### AVAILABLE DATA
Start of Block
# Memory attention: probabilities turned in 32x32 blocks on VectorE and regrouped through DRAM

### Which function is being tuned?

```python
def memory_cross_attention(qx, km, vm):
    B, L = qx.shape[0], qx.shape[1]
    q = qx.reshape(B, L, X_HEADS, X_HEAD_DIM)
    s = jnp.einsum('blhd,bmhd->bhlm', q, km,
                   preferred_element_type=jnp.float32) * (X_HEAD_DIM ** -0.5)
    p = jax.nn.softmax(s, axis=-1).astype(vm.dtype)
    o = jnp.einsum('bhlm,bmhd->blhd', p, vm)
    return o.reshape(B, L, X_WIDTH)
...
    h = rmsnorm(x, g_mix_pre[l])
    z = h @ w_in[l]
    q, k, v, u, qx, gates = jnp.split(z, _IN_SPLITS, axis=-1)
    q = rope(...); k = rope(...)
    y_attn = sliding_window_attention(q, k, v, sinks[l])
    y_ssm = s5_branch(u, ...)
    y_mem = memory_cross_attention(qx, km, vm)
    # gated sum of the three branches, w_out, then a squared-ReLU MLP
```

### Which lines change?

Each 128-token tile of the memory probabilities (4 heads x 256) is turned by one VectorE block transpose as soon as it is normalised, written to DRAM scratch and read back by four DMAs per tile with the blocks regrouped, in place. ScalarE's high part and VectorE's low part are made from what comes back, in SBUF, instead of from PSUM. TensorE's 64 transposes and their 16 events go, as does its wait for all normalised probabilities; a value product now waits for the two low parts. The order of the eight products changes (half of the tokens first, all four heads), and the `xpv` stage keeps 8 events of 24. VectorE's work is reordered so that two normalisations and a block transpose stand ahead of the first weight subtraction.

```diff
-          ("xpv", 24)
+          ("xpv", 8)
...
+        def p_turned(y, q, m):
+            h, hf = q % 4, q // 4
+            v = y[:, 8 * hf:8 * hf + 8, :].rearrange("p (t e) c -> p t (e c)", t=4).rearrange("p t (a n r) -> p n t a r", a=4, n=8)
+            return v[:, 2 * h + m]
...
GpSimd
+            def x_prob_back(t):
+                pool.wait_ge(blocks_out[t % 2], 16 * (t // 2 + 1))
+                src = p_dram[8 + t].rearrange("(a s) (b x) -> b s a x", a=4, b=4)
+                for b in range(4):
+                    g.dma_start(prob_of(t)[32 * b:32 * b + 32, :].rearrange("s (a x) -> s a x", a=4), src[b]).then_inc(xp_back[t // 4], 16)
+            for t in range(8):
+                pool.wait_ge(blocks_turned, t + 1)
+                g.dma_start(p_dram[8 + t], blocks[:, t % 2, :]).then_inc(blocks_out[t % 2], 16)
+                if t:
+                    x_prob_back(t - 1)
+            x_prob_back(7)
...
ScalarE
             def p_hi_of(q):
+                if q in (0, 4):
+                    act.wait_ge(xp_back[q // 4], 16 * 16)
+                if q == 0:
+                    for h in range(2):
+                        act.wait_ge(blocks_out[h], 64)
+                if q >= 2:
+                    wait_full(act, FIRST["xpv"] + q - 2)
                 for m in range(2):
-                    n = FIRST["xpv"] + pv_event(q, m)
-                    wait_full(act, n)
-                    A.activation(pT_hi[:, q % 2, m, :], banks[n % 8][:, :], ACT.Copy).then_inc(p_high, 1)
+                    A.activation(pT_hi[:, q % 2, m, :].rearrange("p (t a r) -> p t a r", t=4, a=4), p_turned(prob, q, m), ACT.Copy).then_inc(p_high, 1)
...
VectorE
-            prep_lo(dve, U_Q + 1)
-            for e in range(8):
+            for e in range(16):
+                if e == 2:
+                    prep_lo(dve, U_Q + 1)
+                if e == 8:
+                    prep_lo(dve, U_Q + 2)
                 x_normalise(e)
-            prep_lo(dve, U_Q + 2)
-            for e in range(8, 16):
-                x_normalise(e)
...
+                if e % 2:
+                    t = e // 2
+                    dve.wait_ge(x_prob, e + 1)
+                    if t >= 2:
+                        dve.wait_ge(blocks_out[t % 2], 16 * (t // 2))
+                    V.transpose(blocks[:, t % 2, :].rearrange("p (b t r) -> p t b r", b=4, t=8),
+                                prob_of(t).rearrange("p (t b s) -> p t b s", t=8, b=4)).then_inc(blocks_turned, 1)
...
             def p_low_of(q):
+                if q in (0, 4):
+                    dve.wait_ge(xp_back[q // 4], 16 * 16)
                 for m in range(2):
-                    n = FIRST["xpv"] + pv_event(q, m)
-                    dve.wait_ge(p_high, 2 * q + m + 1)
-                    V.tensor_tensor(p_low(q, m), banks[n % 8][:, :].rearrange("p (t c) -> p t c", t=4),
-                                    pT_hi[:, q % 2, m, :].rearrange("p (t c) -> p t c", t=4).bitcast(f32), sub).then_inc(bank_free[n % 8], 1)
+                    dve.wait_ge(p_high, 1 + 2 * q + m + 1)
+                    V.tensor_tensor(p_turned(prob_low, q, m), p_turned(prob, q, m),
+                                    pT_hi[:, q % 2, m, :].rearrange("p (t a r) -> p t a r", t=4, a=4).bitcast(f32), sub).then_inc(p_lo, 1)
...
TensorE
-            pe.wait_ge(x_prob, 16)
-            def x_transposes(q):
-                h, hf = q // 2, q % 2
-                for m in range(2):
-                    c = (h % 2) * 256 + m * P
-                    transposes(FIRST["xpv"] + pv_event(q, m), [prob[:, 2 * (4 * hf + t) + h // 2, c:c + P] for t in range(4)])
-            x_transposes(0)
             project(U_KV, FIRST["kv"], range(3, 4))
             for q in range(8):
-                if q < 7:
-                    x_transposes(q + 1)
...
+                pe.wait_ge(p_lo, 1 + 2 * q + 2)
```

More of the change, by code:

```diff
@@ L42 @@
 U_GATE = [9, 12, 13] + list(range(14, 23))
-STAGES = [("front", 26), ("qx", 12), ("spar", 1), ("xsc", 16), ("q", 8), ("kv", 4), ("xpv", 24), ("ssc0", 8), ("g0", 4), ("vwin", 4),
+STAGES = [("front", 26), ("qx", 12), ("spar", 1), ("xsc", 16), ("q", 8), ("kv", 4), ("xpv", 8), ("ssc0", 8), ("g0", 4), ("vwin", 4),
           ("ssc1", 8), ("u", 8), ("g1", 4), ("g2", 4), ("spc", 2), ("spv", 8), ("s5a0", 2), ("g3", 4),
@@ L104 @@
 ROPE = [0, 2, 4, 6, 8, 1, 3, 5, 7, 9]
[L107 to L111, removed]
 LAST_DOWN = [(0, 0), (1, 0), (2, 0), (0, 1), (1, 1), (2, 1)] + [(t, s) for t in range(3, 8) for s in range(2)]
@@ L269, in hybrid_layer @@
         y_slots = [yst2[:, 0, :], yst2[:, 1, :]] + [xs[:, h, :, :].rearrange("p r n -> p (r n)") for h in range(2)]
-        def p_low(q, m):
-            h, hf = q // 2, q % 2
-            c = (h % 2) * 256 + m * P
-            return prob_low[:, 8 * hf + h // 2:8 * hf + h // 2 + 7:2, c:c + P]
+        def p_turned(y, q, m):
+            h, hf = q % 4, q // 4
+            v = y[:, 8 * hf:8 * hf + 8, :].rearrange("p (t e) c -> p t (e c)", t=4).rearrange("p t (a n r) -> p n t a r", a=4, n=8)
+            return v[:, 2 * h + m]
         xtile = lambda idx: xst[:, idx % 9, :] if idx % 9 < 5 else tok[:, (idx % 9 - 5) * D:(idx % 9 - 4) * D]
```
End of Block
Start of Block
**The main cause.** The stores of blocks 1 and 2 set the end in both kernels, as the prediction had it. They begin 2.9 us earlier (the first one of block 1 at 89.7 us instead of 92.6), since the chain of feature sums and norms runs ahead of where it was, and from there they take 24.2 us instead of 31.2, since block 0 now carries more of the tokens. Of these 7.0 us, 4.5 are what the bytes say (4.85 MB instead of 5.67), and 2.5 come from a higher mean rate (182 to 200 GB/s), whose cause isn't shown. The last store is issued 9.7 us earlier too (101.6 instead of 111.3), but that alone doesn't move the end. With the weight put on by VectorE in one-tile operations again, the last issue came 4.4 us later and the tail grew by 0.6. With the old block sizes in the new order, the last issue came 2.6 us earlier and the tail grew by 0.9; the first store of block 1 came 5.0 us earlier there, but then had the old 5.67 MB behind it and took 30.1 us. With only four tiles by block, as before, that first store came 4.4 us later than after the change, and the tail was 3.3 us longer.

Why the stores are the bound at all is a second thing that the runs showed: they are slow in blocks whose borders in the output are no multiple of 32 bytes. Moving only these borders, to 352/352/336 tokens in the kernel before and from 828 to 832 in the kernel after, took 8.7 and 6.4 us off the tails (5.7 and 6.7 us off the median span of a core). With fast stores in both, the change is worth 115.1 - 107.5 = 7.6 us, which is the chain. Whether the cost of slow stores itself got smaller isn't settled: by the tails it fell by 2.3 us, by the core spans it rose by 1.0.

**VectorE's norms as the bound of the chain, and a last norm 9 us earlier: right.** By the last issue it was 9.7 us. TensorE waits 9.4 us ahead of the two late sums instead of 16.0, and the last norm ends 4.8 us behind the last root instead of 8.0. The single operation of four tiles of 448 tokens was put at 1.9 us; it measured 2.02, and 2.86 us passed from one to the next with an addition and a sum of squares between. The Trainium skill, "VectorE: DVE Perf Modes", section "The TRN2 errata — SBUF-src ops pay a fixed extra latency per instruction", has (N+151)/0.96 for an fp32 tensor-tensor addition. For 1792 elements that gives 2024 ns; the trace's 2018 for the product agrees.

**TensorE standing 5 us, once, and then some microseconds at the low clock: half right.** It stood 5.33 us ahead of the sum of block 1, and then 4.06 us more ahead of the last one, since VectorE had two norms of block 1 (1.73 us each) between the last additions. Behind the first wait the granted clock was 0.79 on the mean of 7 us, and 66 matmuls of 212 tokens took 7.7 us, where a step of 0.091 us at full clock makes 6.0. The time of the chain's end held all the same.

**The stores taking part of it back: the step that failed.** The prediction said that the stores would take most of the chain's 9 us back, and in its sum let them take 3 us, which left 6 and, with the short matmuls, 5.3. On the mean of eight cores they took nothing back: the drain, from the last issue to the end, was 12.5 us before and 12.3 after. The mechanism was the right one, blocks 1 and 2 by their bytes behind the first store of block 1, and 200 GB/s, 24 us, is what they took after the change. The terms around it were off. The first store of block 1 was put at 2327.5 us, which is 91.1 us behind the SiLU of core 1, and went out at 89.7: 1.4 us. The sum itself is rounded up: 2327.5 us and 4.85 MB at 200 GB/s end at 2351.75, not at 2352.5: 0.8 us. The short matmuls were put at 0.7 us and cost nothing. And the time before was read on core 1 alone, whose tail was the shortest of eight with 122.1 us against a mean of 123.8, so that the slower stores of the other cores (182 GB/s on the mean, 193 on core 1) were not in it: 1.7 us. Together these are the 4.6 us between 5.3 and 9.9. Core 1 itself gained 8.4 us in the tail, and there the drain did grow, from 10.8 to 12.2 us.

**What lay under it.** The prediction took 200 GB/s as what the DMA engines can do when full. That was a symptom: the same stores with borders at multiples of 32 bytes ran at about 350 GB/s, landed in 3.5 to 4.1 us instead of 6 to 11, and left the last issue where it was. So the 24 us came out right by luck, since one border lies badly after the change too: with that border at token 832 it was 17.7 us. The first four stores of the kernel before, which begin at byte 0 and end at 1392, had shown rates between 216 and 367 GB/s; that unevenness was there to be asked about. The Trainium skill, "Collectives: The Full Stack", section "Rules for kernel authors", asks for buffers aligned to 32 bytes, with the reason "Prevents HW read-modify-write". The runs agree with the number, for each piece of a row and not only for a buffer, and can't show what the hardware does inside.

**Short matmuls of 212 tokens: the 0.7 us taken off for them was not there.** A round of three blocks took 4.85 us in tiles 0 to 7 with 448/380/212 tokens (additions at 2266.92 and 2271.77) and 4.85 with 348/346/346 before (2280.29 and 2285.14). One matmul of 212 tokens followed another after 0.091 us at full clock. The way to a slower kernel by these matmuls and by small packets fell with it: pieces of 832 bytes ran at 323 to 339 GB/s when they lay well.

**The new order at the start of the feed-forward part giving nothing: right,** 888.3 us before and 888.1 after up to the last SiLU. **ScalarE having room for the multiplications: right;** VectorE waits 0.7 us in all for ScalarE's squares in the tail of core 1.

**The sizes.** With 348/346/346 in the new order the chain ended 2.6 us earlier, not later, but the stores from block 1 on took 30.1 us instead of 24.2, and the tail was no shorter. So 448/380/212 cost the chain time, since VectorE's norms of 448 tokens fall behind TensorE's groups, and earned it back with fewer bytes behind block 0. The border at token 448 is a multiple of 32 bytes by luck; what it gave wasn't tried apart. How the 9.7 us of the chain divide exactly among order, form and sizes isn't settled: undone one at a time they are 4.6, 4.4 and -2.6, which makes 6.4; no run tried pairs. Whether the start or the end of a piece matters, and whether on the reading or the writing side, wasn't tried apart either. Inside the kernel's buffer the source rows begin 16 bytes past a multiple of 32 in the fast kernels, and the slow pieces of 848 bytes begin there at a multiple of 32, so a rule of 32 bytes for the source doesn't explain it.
End of Block
Start of Block
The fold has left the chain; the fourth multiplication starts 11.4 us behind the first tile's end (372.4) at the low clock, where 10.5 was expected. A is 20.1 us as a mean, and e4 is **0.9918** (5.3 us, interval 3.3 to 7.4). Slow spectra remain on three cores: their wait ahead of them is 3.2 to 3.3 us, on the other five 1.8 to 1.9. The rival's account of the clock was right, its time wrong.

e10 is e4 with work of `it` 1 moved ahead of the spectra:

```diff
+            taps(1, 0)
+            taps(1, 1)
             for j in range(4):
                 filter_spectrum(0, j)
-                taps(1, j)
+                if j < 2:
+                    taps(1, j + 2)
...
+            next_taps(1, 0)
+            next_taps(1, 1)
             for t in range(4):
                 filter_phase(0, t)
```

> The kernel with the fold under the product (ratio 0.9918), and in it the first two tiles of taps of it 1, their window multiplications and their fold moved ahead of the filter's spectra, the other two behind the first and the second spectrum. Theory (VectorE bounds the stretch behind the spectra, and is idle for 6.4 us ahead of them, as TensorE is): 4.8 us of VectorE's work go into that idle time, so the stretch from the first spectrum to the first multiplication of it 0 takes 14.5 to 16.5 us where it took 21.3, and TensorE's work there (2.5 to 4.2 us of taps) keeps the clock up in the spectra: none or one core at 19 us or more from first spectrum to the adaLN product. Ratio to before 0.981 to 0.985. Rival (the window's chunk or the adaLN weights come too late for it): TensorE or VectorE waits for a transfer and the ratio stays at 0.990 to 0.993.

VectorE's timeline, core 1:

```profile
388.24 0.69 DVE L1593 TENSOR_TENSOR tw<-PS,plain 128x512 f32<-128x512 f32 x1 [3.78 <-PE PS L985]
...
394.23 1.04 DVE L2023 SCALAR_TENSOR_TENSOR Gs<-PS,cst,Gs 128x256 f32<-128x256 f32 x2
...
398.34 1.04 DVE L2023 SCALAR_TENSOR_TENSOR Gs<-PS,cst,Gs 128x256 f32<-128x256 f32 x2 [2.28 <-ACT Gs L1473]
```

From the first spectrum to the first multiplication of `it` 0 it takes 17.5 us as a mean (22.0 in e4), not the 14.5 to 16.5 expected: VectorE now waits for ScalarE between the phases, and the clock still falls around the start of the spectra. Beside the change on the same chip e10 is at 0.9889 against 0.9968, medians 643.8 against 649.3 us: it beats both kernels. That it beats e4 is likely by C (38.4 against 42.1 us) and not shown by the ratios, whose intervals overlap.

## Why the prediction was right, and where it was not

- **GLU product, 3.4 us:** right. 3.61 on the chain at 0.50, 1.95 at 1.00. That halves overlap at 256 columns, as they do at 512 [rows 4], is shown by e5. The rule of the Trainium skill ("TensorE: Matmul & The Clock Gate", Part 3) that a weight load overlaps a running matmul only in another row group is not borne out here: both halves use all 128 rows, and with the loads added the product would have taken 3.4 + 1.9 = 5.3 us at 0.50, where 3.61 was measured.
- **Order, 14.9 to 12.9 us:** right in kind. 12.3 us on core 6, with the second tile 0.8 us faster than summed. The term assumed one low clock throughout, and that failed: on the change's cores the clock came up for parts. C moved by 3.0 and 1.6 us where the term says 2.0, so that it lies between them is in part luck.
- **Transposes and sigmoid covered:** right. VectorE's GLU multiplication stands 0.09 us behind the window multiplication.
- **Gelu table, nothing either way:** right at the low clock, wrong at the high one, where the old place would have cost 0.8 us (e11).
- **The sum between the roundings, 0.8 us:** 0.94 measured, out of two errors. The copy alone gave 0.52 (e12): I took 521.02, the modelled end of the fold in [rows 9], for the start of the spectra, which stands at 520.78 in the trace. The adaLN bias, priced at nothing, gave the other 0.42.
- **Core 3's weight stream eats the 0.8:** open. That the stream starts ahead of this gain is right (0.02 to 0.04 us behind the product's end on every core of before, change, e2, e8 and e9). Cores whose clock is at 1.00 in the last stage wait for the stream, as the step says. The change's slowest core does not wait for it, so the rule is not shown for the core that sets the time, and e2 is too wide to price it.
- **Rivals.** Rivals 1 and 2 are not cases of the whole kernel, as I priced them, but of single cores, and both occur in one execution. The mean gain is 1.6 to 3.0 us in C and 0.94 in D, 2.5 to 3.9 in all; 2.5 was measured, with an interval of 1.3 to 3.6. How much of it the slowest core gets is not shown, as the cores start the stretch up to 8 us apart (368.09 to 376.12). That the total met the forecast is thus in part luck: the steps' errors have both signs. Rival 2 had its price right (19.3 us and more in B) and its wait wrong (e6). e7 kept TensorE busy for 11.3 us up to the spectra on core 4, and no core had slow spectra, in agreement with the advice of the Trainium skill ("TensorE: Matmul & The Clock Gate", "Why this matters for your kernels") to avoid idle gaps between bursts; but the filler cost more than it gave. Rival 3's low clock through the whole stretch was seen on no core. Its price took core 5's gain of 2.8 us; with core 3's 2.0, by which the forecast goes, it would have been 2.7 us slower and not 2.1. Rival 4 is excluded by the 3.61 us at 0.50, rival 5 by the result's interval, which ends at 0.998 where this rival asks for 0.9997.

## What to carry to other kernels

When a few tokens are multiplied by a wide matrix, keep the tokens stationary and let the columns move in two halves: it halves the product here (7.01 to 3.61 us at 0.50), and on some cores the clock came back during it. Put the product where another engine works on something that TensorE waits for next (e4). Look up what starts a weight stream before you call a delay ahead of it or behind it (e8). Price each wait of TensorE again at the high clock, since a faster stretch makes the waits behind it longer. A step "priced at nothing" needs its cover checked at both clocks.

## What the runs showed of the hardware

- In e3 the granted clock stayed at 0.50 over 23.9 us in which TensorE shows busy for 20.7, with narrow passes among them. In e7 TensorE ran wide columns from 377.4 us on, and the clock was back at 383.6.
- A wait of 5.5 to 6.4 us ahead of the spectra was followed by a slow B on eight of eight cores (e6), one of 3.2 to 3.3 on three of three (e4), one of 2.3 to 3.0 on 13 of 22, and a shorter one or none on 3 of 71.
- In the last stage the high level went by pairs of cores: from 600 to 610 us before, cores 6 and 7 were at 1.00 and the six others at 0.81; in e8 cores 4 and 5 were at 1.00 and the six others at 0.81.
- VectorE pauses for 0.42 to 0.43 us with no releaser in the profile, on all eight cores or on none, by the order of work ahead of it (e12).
End of Block
### ACTIVITY
Could you return exactly the lines above from the line with "# Memory attention: probabilities" to the line with "### Which lines change?", both included, and nothing else?

### ANSWER TO THE EXERCISE
# Memory attention: probabilities turned in 32x32 blocks on VectorE and regrouped through DRAM

### Which function is being tuned?

```python
def memory_cross_attention(qx, km, vm):
    B, L = qx.shape[0], qx.shape[1]
    q = qx.reshape(B, L, X_HEADS, X_HEAD_DIM)
    s = jnp.einsum('blhd,bmhd->bhlm', q, km,
                   preferred_element_type=jnp.float32) * (X_HEAD_DIM ** -0.5)
    p = jax.nn.softmax(s, axis=-1).astype(vm.dtype)
    o = jnp.einsum('bhlm,bmhd->blhd', p, vm)
    return o.reshape(B, L, X_WIDTH)
...
    h = rmsnorm(x, g_mix_pre[l])
    z = h @ w_in[l]
    q, k, v, u, qx, gates = jnp.split(z, _IN_SPLITS, axis=-1)
    q = rope(...); k = rope(...)
    y_attn = sliding_window_attention(q, k, v, sinks[l])
    y_ssm = s5_branch(u, ...)
    y_mem = memory_cross_attention(qx, km, vm)
    # gated sum of the three branches, w_out, then a squared-ReLU MLP
```

### Which lines change?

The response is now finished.